Exercise goal –
The string "throttle" may appear in lines of the listing. Report each line where it does.

┄┄┄┄┄┄┄┄┄┄

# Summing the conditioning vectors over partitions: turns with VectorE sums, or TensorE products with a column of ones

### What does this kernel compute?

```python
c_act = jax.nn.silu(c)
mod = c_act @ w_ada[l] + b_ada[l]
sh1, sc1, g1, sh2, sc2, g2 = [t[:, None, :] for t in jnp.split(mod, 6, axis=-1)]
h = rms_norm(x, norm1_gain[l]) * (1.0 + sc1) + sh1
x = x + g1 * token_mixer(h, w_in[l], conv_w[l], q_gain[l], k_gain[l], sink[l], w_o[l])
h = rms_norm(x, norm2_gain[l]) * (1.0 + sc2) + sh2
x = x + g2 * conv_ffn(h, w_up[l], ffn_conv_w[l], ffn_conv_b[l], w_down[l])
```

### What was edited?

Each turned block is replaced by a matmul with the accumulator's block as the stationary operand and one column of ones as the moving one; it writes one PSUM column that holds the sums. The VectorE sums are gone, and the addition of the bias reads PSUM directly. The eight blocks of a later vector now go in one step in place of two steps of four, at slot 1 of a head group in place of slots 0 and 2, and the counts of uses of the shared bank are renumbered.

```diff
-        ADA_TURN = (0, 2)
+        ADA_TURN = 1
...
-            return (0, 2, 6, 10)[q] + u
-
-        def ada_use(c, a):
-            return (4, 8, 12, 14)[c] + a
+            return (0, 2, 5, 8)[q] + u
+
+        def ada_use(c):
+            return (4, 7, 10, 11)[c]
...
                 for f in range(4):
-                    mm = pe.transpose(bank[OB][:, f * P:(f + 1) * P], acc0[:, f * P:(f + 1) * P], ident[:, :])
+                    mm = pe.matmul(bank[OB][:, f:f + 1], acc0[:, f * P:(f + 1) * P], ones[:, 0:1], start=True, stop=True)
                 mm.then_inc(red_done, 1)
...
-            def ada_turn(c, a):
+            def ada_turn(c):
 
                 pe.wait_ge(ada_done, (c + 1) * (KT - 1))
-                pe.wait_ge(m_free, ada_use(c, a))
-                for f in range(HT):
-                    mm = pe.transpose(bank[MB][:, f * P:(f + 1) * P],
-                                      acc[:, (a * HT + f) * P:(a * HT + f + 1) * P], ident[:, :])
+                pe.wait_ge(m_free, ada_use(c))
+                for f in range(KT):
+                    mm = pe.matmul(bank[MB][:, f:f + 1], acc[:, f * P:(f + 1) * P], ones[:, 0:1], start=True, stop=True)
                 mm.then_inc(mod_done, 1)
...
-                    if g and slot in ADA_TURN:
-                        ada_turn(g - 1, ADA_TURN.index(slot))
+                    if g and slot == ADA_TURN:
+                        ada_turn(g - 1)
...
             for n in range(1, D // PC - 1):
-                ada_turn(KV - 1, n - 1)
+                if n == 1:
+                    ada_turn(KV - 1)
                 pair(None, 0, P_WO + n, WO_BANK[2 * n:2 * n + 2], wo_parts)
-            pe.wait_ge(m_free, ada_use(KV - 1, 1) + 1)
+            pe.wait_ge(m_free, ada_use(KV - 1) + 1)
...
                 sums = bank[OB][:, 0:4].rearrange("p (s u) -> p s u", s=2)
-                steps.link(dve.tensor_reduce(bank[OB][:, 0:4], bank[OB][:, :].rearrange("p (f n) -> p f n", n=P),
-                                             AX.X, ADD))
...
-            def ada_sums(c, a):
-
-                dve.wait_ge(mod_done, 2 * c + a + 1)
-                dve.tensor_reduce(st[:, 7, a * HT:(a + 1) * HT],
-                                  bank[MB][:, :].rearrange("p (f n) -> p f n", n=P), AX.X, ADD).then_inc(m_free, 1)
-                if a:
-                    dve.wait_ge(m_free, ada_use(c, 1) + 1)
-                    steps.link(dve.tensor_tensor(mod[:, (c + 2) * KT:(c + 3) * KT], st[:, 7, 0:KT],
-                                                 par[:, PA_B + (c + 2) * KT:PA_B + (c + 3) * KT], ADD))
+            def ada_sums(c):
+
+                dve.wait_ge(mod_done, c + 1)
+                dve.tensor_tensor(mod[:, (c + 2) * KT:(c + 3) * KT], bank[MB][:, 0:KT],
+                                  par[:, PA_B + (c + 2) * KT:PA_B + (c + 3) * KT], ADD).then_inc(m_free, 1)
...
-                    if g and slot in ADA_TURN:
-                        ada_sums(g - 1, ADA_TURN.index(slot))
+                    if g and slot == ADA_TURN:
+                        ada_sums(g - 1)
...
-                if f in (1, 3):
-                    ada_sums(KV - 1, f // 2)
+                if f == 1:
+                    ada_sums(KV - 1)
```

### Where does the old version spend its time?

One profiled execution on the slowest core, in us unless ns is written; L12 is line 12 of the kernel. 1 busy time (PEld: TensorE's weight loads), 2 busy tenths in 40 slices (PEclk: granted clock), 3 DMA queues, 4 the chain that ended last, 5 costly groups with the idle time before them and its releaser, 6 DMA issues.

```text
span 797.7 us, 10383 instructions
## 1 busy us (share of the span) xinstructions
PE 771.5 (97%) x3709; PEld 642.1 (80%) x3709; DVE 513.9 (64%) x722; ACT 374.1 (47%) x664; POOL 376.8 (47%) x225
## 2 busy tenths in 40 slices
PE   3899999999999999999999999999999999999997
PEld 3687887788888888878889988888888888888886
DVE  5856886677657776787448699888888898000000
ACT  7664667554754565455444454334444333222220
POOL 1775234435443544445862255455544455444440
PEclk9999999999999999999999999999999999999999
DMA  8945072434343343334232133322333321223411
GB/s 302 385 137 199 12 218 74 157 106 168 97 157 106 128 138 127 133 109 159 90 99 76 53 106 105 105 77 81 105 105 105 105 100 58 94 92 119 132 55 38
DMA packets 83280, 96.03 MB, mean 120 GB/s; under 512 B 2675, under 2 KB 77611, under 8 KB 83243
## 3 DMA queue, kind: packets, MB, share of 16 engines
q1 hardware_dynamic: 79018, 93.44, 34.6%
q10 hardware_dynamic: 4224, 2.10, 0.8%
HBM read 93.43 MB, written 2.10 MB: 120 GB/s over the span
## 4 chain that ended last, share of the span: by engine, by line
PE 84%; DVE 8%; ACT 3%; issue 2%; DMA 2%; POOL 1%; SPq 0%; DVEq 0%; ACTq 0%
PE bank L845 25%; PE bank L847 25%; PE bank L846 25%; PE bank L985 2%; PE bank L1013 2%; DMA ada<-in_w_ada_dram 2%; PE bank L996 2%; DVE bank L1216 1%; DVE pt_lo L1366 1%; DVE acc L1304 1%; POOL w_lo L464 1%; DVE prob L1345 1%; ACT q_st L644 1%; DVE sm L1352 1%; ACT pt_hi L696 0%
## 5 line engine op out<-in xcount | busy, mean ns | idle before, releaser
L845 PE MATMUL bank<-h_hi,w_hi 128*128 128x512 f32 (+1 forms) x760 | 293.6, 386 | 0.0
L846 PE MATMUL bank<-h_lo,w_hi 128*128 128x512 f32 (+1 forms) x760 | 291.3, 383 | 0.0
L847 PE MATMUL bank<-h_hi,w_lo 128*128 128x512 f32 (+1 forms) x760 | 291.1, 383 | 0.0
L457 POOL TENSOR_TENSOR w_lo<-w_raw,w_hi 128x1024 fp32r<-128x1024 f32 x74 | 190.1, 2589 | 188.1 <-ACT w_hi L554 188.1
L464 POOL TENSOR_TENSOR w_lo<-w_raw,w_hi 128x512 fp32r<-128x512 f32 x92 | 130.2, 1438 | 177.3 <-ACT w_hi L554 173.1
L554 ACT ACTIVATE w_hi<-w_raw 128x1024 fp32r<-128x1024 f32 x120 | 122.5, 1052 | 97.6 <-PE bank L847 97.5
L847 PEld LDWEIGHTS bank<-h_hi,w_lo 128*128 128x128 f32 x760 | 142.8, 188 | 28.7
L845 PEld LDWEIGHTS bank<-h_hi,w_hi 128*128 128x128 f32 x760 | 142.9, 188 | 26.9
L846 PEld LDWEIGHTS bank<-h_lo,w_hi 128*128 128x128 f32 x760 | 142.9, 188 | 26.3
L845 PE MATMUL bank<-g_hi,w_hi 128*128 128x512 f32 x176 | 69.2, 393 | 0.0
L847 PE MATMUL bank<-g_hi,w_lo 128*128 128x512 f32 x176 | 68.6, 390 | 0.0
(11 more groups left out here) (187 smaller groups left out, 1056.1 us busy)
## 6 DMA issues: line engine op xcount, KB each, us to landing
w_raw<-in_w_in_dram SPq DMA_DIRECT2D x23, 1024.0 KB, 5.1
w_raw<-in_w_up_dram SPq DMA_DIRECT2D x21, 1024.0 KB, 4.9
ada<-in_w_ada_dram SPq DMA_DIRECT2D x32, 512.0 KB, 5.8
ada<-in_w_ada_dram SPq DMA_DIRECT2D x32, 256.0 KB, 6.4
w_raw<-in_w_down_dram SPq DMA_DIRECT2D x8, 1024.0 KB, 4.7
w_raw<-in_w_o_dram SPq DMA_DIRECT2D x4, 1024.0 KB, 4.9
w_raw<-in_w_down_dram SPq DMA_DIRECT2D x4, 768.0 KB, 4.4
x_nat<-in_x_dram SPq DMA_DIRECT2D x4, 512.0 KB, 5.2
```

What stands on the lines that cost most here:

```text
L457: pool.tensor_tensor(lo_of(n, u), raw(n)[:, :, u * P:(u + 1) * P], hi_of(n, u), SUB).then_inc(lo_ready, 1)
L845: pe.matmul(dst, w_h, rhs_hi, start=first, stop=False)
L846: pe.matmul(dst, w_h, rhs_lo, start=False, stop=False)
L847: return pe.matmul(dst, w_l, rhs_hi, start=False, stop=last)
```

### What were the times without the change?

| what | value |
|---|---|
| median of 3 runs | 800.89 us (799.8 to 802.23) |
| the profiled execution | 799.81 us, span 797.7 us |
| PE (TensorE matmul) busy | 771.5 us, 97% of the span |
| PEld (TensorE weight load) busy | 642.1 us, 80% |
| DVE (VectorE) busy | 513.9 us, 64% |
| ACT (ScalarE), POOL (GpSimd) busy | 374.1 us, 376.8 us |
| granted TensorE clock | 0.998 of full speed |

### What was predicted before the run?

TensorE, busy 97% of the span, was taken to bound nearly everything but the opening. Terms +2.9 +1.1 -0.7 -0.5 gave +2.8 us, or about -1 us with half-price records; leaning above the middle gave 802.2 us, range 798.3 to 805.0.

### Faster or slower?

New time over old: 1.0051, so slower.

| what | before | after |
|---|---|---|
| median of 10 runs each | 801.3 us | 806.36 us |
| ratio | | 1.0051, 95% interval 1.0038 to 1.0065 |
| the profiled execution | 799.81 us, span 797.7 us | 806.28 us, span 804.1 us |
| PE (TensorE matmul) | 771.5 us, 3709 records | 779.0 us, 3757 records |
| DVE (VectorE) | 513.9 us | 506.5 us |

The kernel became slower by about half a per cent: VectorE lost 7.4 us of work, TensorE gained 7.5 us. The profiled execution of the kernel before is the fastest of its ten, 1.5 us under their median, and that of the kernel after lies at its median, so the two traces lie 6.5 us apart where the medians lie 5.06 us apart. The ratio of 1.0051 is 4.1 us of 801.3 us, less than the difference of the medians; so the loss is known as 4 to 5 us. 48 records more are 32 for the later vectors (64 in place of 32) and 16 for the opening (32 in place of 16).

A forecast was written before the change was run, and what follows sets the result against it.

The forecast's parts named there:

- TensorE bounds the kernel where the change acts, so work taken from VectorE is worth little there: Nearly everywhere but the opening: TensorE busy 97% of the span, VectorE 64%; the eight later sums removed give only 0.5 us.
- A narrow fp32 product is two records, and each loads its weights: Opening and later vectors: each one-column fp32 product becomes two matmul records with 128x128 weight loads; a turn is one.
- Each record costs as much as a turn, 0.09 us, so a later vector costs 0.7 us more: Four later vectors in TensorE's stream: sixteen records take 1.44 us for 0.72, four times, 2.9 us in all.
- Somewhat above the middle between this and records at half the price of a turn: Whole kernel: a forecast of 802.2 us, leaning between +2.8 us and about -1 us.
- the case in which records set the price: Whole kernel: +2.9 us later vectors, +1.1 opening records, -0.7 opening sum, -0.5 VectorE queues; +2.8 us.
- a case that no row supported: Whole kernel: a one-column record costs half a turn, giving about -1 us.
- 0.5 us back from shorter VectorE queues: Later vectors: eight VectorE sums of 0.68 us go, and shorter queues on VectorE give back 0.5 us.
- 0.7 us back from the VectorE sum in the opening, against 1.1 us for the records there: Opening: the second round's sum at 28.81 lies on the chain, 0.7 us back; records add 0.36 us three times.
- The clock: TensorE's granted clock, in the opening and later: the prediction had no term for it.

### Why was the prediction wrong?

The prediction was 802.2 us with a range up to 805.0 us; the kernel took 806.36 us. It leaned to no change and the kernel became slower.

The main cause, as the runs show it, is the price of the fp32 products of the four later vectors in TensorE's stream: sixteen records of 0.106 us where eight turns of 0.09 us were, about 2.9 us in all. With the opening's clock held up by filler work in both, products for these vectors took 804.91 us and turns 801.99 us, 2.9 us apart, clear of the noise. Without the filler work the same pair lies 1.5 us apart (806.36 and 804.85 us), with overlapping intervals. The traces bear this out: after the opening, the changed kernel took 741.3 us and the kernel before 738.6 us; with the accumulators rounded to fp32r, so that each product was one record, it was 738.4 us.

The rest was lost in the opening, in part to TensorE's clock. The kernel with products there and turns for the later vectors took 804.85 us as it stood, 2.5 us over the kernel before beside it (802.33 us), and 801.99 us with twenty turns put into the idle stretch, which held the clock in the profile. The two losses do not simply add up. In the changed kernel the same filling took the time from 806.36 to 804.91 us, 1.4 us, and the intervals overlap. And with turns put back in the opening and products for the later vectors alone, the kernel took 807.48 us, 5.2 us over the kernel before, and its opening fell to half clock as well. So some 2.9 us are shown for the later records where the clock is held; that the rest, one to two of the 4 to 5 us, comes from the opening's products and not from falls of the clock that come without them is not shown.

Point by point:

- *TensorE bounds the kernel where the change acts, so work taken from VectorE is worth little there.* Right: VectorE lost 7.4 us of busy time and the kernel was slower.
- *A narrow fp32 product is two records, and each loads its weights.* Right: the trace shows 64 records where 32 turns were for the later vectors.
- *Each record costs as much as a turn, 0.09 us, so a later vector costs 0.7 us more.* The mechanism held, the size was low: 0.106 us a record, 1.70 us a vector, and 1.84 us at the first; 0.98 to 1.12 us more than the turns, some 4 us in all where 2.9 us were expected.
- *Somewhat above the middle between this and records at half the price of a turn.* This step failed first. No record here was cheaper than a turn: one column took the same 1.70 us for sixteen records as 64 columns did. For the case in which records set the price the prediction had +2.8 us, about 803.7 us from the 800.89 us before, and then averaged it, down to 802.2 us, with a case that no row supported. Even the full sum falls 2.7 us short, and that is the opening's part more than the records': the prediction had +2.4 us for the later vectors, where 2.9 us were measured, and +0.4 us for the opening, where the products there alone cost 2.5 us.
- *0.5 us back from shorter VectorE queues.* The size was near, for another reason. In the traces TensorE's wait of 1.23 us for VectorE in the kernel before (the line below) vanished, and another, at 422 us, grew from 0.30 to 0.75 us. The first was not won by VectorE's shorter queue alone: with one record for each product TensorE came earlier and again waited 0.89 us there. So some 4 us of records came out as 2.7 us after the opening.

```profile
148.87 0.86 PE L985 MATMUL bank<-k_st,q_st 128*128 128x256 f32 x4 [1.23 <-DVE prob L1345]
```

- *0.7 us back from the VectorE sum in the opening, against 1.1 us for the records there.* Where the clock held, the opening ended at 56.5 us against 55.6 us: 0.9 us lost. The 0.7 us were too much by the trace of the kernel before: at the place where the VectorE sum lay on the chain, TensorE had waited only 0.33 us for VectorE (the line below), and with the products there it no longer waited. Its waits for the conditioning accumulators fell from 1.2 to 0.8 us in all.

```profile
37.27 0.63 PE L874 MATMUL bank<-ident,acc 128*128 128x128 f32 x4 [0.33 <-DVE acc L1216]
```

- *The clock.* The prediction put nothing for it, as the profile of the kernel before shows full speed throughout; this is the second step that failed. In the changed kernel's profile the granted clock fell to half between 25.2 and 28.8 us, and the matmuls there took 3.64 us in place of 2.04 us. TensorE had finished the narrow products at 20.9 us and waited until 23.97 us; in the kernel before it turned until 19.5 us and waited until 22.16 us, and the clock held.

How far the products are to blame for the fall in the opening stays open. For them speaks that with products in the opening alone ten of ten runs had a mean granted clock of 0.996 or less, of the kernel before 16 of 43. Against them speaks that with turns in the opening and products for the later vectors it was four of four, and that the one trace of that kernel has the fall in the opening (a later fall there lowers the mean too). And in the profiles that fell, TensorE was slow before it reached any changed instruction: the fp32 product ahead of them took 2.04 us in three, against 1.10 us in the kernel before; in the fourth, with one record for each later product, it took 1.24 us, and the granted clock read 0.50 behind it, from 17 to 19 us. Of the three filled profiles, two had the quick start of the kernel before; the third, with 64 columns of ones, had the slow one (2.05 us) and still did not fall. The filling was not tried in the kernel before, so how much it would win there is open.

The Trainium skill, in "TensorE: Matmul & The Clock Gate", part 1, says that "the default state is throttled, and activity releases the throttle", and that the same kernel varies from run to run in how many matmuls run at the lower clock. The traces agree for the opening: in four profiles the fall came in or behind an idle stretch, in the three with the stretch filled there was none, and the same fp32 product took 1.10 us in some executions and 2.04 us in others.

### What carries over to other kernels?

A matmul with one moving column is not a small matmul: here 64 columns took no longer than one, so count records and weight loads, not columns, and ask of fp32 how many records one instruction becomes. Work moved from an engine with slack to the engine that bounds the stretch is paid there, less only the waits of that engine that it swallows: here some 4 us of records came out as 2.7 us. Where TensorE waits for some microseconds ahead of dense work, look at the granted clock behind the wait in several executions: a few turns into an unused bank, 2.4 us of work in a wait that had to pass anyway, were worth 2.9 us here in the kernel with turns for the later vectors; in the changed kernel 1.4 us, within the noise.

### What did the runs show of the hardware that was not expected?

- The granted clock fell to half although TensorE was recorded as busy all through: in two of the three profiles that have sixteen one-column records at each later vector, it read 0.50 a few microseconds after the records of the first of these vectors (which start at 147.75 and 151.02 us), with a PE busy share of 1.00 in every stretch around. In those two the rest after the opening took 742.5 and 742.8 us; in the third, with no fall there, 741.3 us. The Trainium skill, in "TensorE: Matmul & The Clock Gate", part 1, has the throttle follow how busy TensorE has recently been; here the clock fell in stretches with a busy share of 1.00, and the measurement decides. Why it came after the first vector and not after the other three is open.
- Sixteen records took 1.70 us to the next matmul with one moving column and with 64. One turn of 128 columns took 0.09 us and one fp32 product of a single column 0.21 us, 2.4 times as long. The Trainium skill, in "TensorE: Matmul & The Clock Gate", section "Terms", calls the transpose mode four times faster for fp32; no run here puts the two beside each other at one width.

┄┄┄┄┄┄┄┄┄┄

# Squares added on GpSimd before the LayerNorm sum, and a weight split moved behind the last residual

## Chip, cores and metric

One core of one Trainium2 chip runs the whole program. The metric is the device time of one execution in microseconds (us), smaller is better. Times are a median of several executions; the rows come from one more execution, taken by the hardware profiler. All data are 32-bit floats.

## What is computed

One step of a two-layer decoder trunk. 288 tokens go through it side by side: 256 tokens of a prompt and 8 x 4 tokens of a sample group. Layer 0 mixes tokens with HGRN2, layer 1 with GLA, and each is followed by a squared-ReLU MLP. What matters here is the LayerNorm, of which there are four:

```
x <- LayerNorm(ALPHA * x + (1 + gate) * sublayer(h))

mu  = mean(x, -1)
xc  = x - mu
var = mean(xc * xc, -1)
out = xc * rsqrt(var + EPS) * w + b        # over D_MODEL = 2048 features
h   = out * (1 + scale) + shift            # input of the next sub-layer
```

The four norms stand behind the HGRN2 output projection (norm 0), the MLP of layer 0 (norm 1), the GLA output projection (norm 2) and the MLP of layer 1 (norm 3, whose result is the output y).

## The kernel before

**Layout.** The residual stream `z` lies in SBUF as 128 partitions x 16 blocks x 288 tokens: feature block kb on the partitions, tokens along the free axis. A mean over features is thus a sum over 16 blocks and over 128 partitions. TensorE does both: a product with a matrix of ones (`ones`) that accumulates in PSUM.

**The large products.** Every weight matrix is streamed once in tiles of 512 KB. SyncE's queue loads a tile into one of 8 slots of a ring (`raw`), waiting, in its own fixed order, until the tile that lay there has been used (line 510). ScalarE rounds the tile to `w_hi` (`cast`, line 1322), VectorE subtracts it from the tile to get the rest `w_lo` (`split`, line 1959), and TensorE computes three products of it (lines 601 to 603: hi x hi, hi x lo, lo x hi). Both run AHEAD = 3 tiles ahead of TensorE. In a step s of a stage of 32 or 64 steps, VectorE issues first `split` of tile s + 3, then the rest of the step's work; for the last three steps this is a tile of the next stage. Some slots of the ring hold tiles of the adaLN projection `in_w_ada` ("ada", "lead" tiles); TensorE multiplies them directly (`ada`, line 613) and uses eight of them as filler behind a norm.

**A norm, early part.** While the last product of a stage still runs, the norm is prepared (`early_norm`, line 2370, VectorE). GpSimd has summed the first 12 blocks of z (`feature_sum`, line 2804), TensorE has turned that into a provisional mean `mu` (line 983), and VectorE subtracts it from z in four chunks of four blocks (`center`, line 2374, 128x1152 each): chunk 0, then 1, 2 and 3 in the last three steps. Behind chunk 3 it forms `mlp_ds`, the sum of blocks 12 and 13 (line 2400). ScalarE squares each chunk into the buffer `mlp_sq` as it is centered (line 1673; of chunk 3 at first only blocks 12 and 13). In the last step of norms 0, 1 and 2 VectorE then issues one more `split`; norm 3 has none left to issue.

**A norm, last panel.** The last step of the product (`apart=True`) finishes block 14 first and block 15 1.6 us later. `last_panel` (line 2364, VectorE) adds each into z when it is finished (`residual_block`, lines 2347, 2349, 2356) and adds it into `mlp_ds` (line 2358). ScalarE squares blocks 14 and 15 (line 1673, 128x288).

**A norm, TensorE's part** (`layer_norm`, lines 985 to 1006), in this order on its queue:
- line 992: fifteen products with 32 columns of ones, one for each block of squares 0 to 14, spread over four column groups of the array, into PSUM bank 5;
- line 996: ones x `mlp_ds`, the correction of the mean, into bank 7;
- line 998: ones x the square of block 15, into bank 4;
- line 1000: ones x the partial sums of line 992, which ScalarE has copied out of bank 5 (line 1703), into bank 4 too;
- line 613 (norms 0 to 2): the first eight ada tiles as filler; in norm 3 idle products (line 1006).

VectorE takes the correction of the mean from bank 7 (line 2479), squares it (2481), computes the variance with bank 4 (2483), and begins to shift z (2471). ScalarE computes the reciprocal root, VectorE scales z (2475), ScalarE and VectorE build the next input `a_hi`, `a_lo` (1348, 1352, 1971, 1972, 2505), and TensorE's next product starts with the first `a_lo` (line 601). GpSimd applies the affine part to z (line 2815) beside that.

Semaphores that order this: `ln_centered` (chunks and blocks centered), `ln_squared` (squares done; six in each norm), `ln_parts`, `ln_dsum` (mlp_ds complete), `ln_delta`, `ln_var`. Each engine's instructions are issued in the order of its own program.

┄┄┄┄┄┄┄┄┄┄

Task output –
The Trainium skill, in "TensorE: Matmul & The Clock Gate", part 1, says that "the default state is throttled, and activity releases the throttle", and that the same kernel varies from run to run in how many matmuls run at the lower clock. The traces agree for the opening: in four profiles the fall came in or behind an idle stretch, in the three with the stretch filled there was none, and the same fp32 product took 1.10 us in some executions and 2.04 us in others.
- The granted clock fell to half although TensorE was recorded as busy all through: in two of the three profiles that have sixteen one-column records at each later vector, it read 0.50 a few microseconds after the records of the first of these vectors (which start at 147.75 and 151.02 us), with a PE busy share of 1.00 in every stretch around. In those two the rest after the opening took 742.5 and 742.8 us; in the third, with no fall there, 741.3 us. The Trainium skill, in "TensorE: Matmul & The Clock Gate", part 1, has the throttle follow how busy TensorE has recently been; here the clock fell in stretches with a busy share of 1.00, and the measurement decides. Why it came after the first vector and not after the other three is open.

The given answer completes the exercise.